* **DATASET RECORDS**:
.....

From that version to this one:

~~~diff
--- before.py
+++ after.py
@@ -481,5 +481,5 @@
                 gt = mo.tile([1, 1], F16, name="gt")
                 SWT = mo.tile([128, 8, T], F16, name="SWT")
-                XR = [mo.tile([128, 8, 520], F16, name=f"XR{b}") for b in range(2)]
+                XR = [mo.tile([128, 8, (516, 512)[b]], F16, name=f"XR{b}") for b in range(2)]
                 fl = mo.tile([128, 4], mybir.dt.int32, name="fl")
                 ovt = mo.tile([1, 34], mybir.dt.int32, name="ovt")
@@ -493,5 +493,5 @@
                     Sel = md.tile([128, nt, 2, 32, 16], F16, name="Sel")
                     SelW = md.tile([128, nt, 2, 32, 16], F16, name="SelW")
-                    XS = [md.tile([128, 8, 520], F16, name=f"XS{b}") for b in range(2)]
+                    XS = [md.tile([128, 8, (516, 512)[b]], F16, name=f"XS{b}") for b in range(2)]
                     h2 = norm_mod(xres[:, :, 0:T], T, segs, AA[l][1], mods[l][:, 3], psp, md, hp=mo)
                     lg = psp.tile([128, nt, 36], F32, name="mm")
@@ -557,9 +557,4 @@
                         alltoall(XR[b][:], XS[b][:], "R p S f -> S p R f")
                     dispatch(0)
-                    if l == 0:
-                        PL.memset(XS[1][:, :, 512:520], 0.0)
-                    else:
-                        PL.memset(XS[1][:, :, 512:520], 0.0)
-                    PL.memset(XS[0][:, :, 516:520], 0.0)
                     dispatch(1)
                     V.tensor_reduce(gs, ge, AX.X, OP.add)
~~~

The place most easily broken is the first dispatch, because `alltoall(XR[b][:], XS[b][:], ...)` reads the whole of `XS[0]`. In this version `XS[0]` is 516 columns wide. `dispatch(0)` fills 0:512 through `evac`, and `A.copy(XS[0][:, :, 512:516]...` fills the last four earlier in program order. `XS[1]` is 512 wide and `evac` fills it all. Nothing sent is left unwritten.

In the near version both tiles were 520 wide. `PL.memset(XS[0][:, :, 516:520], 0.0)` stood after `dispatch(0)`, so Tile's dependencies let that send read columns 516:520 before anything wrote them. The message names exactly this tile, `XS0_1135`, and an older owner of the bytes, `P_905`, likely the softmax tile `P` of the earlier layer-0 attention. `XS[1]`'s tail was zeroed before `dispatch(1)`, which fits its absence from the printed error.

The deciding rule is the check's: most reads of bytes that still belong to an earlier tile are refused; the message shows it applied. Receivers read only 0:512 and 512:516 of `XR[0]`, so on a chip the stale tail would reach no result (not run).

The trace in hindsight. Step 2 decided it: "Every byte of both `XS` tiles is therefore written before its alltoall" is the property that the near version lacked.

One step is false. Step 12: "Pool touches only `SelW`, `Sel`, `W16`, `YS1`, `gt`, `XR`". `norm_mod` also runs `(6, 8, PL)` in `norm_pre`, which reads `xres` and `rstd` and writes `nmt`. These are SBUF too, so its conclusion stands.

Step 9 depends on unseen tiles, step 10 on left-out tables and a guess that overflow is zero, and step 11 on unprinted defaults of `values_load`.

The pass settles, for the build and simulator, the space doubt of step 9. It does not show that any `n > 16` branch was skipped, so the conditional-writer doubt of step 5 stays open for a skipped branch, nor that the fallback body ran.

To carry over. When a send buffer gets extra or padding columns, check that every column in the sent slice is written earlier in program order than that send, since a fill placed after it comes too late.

.....

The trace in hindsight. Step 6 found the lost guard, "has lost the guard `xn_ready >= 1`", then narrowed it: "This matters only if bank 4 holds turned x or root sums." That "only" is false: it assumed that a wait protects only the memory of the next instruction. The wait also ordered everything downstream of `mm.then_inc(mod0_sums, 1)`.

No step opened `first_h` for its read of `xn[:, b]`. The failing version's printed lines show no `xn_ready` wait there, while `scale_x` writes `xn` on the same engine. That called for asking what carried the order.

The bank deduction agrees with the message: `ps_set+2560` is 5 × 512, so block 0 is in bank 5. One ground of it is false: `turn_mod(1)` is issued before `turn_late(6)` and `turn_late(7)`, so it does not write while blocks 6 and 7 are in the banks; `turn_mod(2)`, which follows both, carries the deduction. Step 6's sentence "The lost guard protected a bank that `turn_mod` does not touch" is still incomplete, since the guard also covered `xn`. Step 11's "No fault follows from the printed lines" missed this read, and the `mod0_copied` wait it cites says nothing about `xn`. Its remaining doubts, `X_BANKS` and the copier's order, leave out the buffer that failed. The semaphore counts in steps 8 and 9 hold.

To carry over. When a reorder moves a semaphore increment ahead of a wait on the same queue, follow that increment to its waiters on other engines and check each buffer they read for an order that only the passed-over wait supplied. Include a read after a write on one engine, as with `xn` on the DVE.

.....

* **REQUIREMENT**: Count how many lines of the listing above include "mybir" and report that number alone.

* **TASK RESPONSE**: 2